-------- RECORDS SUPPLIED

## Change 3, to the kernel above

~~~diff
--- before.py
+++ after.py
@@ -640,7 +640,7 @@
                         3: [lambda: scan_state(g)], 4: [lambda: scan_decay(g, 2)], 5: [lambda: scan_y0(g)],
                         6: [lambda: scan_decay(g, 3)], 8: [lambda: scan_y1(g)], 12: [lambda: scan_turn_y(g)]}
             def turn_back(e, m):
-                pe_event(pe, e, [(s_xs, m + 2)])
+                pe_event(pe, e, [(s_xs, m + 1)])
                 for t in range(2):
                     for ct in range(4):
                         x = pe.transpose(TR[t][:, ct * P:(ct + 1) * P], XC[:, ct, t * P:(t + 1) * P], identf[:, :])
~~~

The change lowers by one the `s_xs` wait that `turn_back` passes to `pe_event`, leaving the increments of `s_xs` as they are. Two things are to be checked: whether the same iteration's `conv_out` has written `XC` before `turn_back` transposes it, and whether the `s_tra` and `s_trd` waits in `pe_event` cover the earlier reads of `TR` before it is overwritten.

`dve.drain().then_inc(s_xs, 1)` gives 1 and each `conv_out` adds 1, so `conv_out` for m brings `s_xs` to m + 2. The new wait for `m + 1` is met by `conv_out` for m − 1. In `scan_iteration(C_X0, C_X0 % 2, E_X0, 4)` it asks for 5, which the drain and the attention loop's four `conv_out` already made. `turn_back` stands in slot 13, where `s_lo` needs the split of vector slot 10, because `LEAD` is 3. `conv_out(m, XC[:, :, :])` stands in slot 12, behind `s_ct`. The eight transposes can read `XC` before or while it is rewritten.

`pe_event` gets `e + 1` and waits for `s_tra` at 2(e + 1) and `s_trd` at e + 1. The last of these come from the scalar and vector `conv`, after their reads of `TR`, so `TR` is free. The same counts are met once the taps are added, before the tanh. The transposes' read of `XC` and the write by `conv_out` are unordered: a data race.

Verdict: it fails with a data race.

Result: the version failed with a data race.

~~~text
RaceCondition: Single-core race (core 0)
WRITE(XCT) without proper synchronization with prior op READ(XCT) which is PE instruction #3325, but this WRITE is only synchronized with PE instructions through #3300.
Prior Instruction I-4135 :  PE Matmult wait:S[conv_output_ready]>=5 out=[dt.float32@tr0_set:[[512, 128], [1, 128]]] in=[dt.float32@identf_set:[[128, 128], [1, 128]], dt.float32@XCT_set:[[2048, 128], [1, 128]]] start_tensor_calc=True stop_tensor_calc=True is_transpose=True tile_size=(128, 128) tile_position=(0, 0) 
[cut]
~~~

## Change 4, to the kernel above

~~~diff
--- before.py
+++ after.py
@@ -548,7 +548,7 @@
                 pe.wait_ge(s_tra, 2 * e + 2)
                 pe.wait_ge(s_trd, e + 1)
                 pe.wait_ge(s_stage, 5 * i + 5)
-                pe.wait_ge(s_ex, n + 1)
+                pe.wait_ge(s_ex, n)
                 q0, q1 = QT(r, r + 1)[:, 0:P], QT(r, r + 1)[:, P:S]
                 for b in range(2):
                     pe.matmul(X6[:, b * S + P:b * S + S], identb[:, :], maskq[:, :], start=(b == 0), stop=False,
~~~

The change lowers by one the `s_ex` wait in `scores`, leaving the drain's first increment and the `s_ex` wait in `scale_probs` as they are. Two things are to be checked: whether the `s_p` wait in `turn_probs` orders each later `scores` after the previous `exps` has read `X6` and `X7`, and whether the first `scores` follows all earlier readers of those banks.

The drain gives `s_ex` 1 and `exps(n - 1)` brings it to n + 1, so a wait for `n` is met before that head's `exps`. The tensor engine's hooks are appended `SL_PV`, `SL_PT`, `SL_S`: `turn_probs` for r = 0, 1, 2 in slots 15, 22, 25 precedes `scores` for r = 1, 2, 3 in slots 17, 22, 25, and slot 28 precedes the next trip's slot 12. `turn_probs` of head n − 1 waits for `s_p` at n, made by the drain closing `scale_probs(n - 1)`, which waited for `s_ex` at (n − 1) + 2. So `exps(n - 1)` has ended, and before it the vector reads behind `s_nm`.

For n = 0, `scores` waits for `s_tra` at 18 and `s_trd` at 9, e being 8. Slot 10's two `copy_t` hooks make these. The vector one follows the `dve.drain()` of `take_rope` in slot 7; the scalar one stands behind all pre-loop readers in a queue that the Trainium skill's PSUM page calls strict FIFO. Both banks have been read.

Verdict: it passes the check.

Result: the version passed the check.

----------------
-------- RECORDS SUPPLIED

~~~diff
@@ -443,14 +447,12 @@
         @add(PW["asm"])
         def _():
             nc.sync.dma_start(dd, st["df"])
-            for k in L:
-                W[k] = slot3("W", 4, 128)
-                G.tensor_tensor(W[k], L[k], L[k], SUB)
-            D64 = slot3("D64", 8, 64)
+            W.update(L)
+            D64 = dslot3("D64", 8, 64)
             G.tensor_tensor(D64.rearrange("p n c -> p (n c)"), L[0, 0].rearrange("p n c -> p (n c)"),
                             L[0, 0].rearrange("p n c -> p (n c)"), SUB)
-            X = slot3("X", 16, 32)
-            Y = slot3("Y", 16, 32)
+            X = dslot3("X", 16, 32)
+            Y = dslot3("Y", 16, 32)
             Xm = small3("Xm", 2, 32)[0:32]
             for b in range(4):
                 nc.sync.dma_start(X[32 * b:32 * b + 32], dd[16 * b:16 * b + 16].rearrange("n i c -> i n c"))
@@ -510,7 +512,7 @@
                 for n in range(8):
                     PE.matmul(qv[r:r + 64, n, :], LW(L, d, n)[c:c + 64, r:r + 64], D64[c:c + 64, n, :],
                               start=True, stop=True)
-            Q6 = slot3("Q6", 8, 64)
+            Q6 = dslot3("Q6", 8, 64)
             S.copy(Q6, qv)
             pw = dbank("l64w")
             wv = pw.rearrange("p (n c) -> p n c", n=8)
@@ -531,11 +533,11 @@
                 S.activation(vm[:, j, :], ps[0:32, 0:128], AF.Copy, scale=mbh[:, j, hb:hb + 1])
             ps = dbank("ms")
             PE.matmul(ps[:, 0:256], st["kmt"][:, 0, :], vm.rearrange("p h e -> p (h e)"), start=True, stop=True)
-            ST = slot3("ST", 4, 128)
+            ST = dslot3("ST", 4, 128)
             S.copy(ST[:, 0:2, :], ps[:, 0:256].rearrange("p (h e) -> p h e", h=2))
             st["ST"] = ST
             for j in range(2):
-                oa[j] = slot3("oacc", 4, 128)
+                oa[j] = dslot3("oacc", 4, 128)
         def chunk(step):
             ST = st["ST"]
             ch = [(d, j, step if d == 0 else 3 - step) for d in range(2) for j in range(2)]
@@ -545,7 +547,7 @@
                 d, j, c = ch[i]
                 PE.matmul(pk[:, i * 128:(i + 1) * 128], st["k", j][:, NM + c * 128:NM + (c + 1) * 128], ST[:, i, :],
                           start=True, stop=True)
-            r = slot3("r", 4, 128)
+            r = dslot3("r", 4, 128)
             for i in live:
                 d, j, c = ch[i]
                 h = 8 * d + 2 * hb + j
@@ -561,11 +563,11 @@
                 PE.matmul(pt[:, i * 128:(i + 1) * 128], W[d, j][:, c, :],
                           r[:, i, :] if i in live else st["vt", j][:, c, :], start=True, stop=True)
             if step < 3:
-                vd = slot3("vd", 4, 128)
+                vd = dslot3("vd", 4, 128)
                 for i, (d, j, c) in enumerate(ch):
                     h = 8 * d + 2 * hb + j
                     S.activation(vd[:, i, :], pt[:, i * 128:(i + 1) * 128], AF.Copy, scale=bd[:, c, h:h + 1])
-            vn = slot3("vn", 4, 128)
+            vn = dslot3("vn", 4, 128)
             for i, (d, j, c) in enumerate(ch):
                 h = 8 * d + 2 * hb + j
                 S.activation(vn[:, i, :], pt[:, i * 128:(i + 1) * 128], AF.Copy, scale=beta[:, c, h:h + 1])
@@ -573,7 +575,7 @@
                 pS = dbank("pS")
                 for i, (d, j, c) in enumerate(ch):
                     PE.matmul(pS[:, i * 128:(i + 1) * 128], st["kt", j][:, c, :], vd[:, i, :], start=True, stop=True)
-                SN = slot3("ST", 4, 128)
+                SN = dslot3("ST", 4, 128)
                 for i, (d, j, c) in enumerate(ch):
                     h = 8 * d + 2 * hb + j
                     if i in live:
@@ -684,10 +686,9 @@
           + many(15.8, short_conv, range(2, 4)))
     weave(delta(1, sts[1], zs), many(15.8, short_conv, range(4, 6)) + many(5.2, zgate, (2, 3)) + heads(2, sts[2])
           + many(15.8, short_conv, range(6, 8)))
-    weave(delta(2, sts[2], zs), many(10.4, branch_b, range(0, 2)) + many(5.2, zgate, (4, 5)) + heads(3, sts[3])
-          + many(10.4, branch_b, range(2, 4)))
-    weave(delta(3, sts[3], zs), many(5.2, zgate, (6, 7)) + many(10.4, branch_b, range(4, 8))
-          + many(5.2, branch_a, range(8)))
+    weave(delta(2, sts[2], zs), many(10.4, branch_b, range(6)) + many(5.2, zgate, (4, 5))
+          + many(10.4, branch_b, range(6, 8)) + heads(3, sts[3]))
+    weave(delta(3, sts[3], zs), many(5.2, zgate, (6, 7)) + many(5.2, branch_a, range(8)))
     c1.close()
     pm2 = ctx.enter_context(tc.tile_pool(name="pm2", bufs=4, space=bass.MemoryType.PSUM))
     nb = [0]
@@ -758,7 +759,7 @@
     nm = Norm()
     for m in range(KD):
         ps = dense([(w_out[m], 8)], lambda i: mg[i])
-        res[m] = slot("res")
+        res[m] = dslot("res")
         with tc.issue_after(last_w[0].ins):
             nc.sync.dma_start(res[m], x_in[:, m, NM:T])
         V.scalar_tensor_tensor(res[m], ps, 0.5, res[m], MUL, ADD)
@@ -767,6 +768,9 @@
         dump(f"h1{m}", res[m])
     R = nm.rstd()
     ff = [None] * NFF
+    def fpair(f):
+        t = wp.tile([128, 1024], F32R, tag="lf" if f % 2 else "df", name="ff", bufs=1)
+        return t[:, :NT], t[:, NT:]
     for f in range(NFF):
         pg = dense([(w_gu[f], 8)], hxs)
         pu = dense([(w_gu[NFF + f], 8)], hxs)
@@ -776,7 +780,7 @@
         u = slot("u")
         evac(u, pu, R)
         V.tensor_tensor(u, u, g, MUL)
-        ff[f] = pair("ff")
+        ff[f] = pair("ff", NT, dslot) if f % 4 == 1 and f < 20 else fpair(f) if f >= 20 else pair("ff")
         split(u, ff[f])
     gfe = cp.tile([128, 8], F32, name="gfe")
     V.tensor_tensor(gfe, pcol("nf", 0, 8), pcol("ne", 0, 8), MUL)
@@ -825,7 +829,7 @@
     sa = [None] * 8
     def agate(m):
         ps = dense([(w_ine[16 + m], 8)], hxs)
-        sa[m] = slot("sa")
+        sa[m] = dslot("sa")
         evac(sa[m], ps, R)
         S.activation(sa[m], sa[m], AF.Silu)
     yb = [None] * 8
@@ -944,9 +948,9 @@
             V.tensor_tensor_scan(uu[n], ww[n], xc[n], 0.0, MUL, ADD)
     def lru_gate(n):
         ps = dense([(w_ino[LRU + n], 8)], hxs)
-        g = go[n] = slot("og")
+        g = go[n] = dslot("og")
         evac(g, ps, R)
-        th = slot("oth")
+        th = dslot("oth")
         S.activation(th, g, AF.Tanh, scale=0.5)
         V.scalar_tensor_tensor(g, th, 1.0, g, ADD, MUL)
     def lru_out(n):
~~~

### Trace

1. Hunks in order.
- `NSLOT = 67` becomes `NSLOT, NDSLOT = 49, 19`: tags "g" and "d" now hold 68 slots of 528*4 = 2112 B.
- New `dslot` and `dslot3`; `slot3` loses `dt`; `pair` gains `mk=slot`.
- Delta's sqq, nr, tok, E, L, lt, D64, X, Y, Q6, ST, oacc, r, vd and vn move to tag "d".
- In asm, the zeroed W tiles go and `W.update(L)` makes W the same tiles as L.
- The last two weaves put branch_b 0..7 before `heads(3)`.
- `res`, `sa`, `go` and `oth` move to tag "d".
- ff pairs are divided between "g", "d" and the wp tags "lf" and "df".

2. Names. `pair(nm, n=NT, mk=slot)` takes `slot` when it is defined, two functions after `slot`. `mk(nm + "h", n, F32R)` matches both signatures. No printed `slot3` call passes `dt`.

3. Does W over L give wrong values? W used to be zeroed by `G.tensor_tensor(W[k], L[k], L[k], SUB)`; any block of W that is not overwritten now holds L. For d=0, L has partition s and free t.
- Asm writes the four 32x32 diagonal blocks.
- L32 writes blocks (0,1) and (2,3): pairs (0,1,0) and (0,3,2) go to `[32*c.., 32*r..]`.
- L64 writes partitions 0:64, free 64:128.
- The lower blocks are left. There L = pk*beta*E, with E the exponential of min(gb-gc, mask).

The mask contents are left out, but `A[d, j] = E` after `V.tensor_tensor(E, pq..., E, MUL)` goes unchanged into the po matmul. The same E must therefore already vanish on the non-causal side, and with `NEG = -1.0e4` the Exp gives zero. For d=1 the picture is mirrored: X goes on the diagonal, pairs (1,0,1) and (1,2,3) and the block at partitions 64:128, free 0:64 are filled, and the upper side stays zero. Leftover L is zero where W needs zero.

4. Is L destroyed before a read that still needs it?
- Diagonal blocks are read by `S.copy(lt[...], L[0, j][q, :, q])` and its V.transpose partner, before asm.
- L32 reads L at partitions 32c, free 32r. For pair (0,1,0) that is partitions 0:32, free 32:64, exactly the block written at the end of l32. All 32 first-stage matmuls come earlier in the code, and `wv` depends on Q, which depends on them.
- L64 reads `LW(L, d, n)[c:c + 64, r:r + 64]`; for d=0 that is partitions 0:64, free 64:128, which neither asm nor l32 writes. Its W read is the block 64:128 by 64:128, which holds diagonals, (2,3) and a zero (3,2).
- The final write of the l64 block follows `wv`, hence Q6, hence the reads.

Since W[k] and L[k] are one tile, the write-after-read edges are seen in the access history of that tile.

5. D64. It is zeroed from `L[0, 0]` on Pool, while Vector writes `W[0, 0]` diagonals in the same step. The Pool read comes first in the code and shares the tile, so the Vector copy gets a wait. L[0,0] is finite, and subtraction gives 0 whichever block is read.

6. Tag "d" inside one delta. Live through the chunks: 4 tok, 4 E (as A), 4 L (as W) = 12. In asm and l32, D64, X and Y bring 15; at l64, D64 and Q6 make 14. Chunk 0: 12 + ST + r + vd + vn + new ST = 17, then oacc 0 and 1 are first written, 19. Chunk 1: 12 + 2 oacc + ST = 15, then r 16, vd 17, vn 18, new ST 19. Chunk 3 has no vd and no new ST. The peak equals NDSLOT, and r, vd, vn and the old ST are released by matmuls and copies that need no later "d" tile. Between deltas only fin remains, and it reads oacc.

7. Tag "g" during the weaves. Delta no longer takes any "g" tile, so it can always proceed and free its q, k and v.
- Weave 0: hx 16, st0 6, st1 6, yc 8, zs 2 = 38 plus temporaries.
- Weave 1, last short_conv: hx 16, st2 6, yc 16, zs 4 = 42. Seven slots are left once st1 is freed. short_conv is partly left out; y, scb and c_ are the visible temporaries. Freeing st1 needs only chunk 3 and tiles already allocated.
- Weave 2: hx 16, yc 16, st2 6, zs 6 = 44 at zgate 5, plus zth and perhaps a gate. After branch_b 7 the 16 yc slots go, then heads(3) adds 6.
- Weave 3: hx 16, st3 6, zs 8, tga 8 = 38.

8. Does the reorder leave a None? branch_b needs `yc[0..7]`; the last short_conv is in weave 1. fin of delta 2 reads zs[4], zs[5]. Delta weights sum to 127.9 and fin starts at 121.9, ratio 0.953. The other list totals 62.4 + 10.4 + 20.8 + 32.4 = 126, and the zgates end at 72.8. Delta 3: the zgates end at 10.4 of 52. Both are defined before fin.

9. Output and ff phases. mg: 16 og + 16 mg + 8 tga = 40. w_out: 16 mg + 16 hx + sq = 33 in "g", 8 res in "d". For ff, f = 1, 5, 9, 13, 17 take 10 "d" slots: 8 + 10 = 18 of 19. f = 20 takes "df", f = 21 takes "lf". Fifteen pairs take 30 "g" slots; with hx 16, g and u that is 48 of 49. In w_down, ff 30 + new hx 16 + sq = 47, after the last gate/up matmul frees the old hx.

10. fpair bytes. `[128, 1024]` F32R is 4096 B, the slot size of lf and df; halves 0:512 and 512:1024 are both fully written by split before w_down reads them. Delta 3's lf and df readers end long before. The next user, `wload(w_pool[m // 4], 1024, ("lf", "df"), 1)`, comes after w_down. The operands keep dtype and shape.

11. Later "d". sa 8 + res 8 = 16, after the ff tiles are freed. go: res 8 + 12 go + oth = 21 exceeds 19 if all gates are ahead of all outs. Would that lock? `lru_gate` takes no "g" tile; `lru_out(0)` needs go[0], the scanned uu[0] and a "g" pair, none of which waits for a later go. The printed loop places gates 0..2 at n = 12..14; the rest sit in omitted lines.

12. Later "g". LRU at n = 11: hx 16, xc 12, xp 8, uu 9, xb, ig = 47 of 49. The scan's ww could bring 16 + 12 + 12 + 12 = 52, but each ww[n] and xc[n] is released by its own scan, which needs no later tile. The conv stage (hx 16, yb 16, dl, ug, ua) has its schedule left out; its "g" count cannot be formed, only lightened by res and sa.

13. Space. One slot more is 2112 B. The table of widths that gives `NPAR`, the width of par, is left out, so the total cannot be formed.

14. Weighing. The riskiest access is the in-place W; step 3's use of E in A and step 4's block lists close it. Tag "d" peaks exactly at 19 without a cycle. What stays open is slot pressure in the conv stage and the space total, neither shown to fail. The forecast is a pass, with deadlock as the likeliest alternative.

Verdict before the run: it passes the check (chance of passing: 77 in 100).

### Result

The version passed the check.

----------------
-------- RECORDS SUPPLIED

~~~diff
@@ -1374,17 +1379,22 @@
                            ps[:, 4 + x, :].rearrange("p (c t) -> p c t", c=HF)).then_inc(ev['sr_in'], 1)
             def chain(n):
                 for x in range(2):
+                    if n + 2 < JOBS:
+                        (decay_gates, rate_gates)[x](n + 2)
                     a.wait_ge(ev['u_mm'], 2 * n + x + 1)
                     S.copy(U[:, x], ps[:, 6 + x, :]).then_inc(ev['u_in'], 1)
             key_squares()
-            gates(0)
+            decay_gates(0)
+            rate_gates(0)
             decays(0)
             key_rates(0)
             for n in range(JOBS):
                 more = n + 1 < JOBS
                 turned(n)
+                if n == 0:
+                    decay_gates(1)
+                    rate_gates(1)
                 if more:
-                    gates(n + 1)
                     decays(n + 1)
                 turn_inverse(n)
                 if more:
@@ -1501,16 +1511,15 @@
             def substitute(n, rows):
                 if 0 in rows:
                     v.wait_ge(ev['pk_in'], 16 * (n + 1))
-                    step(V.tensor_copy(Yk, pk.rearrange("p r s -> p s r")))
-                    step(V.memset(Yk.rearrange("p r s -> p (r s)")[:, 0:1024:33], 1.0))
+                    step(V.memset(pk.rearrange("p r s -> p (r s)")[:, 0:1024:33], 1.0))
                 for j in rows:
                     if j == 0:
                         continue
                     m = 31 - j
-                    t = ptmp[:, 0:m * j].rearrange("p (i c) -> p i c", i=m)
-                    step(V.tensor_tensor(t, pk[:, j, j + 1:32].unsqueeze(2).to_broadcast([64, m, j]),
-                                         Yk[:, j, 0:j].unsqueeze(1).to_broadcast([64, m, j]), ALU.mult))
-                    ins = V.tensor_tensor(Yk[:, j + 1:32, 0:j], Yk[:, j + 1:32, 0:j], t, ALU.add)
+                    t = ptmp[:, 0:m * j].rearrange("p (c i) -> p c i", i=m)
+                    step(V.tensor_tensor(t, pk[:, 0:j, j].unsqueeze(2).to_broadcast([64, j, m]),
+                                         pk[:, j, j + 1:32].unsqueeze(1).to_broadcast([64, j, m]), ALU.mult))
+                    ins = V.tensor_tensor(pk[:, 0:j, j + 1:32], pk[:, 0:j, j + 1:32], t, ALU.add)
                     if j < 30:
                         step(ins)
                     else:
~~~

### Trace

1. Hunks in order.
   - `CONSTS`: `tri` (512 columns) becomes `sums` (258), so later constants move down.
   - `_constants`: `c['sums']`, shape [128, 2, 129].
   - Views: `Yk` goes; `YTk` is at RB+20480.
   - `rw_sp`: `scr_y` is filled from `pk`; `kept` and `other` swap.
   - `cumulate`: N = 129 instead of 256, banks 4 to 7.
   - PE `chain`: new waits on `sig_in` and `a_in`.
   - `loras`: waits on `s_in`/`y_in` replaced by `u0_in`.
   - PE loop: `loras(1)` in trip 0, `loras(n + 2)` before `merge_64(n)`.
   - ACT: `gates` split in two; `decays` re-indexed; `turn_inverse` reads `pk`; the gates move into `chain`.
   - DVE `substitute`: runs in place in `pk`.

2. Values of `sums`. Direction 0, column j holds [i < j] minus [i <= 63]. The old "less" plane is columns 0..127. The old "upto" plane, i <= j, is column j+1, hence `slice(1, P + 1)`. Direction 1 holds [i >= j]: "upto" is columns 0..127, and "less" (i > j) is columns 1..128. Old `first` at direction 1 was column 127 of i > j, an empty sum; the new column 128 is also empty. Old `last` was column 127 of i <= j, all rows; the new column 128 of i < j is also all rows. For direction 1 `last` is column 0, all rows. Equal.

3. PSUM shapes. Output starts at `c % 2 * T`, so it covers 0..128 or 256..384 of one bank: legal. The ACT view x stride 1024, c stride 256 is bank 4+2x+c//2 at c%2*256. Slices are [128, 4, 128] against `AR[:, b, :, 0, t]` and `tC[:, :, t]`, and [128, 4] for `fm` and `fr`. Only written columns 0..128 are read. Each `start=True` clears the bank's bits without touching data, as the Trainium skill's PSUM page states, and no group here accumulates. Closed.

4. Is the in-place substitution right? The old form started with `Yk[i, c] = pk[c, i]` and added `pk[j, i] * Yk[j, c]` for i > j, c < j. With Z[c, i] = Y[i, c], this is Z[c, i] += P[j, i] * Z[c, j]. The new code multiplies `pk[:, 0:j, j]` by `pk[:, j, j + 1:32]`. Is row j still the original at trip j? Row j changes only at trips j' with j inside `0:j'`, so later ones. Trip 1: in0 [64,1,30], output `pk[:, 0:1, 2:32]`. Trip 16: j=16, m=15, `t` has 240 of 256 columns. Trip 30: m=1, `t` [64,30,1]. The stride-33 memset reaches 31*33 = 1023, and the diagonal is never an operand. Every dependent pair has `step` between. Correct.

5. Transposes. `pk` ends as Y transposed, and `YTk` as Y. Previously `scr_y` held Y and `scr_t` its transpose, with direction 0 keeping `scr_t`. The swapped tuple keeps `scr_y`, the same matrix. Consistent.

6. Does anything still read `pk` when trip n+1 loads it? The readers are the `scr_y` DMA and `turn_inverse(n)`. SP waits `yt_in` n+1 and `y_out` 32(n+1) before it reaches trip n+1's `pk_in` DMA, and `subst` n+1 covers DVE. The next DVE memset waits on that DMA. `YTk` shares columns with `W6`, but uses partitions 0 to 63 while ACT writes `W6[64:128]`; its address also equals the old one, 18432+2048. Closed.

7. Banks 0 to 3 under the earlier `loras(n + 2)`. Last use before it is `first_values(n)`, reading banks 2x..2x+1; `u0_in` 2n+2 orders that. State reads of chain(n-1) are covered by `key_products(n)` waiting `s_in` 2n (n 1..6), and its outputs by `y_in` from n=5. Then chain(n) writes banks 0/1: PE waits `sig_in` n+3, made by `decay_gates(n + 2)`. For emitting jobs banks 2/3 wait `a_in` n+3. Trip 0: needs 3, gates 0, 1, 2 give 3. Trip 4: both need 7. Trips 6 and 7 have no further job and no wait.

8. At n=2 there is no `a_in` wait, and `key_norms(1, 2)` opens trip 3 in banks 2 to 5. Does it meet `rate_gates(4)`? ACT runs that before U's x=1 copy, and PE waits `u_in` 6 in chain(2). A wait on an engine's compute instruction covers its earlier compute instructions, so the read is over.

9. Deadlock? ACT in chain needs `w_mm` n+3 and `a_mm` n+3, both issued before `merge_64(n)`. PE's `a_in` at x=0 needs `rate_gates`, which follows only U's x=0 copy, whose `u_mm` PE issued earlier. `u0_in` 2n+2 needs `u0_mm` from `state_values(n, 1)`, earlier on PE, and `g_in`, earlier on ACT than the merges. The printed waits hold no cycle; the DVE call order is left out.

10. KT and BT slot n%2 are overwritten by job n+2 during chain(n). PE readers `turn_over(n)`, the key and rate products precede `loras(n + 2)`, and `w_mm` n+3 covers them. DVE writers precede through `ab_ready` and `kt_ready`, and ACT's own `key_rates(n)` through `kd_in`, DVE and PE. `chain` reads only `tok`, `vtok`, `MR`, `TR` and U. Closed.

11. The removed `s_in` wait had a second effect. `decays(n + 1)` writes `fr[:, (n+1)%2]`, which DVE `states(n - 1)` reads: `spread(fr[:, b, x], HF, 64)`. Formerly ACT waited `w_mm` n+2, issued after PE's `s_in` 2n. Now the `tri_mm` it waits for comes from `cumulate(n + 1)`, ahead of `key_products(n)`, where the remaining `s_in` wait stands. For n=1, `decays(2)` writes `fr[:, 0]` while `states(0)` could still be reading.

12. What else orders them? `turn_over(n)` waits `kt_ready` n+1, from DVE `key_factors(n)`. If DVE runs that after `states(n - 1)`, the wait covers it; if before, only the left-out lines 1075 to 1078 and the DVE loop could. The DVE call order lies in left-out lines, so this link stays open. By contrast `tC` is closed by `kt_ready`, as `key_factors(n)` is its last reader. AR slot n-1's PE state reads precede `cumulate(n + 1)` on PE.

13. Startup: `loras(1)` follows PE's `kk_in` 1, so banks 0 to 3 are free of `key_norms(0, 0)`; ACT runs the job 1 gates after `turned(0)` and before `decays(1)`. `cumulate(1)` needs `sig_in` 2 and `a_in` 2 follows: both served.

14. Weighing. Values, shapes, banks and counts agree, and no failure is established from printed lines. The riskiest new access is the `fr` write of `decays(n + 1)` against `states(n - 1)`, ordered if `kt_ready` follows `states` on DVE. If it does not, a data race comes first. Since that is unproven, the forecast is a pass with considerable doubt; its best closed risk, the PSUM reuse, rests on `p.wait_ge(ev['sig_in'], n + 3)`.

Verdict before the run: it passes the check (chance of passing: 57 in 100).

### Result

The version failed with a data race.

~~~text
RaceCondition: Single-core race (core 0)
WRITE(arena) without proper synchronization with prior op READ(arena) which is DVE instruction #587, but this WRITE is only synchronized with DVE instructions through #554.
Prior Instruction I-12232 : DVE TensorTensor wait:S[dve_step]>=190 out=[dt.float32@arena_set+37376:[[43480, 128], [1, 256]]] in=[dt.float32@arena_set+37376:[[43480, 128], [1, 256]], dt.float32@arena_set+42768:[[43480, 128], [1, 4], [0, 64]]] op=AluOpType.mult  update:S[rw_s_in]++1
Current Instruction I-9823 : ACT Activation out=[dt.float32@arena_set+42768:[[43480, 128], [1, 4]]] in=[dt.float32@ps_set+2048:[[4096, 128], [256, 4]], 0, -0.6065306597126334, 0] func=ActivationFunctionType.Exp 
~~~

----------------

◆ WHAT THE TASK REQUIRES
Wherever the line holding "2. Values of" falls in the entries above, copy exactly from it through the line holding "4. Is the in-place", inclusive, and add nothing.

◆ SOLUTION FOR THIS PROBLEM
2. Values of `sums`. Direction 0, column j holds [i < j] minus [i <= 63]. The old "less" plane is columns 0..127. The old "upto" plane, i <= j, is column j+1, hence `slice(1, P + 1)`. Direction 1 holds [i >= j]: "upto" is columns 0..127, and "less" (i > j) is columns 1..128. Old `first` at direction 1 was column 127 of i > j, an empty sum; the new column 128 is also empty. Old `last` was column 127 of i <= j, all rows; the new column 128 of i < j is also all rows. For direction 1 `last` is column 0, all rows. Equal.

3. PSUM shapes. Output starts at `c % 2 * T`, so it covers 0..128 or 256..384 of one bank: legal. The ACT view x stride 1024, c stride 256 is bank 4+2x+c//2 at c%2*256. Slices are [128, 4, 128] against `AR[:, b, :, 0, t]` and `tC[:, :, t]`, and [128, 4] for `fm` and `fr`. Only written columns 0..128 are read. Each `start=True` clears the bank's bits without touching data, as the Trainium skill's PSUM page states, and no group here accumulates. Closed.

4. Is the in-place substitution right? The old form started with `Yk[i, c] = pk[c, i]` and added `pk[j, i] * Yk[j, c]` for i > j, c < j. With Z[c, i] = Y[i, c], this is Z[c, i] += P[j, i] * Z[c, j]. The new code multiplies `pk[:, 0:j, j]` by `pk[:, j, j + 1:32]`. Is row j still the original at trip j? Row j changes only at trips j' with j inside `0:j'`, so later ones. Trip 1: in0 [64,1,30], output `pk[:, 0:1, 2:32]`. Trip 16: j=16, m=15, `t` has 240 of 256 columns. Trip 30: m=1, `t` [64,30,1]. The stride-33 memset reaches 31*33 = 1023, and the diagonal is never an operand. Every dependent pair has `step` between. Correct.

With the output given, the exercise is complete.